--- Saved data entries ---
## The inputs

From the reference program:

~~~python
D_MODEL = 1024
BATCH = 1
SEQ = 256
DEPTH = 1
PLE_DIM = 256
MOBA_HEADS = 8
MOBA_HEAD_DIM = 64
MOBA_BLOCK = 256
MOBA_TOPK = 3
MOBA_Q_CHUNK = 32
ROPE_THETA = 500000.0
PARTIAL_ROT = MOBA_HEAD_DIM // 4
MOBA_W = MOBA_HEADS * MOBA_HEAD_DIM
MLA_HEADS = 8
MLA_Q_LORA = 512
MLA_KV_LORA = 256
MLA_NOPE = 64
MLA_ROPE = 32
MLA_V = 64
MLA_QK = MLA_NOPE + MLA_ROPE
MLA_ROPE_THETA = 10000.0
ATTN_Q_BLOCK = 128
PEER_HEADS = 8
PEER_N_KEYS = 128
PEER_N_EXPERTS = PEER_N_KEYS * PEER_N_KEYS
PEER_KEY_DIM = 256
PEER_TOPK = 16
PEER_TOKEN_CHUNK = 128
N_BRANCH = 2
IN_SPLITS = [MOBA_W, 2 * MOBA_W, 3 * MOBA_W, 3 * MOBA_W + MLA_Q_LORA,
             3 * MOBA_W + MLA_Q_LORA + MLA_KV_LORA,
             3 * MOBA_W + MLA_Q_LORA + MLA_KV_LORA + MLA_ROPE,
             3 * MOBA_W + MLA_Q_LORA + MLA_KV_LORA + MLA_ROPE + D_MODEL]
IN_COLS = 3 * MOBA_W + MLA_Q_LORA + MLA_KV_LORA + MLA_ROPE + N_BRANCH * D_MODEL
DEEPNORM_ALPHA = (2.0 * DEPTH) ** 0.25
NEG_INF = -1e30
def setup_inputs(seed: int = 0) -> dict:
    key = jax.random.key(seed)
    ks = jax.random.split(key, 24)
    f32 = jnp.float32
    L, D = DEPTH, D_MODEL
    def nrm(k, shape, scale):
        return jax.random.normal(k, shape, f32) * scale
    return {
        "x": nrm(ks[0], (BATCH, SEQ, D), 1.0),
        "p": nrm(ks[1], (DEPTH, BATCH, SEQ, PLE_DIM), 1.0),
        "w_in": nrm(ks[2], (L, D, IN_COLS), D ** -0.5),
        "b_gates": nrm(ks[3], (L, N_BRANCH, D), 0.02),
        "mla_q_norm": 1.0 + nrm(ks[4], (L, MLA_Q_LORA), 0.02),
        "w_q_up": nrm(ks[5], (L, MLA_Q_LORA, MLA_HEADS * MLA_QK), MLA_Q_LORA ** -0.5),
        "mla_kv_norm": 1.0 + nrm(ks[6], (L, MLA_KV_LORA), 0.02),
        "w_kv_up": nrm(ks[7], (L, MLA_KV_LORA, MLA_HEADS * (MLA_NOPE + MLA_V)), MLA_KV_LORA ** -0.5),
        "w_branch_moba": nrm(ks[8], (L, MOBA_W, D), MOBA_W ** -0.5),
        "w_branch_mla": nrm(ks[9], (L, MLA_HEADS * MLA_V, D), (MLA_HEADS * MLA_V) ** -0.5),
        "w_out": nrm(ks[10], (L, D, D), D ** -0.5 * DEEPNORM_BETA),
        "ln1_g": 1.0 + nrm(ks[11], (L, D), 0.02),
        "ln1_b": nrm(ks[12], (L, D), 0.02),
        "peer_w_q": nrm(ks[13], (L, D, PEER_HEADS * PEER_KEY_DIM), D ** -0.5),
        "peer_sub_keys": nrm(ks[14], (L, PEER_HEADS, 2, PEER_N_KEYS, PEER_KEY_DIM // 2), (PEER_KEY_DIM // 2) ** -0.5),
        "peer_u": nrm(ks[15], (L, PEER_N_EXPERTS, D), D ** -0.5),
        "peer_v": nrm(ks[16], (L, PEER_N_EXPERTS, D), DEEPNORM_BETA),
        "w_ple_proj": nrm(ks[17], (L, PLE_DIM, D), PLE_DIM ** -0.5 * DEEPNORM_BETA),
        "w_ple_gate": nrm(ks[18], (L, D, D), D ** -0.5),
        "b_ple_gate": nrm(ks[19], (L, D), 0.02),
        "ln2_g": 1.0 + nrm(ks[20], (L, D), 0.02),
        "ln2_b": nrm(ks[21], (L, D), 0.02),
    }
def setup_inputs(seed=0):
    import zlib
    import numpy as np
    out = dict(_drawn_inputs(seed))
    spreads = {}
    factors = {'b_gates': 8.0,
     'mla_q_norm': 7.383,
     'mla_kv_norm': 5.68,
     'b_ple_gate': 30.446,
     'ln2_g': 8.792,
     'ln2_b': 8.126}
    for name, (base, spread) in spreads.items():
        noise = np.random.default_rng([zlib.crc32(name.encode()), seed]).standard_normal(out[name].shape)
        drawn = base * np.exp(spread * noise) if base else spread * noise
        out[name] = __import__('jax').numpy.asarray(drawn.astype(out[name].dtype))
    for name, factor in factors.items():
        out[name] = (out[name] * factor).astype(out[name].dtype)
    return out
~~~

--- WHAT THE TASK ASKS ---
The answer is to be the lines from the one holding "import numpy as np" through the end of the data above, transcribed character for character, both ends included.

--- TASK SOLUTION ---
    import numpy as np
    out = dict(_drawn_inputs(seed))
    spreads = {}
    factors = {'b_gates': 8.0,
     'mla_q_norm': 7.383,
     'mla_kv_norm': 5.68,
     'b_ple_gate': 30.446,
     'ln2_g': 8.792,
     'ln2_b': 8.126}
    for name, (base, spread) in spreads.items():
        noise = np.random.default_rng([zlib.crc32(name.encode()), seed]).standard_normal(out[name].shape)
        drawn = base * np.exp(spread * noise) if base else spread * noise
        out[name] = __import__('jax').numpy.asarray(drawn.astype(out[name].dtype))
    for name, factor in factors.items():
        out[name] = (out[name] * factor).astype(out[name].dtype)
    return out
~~~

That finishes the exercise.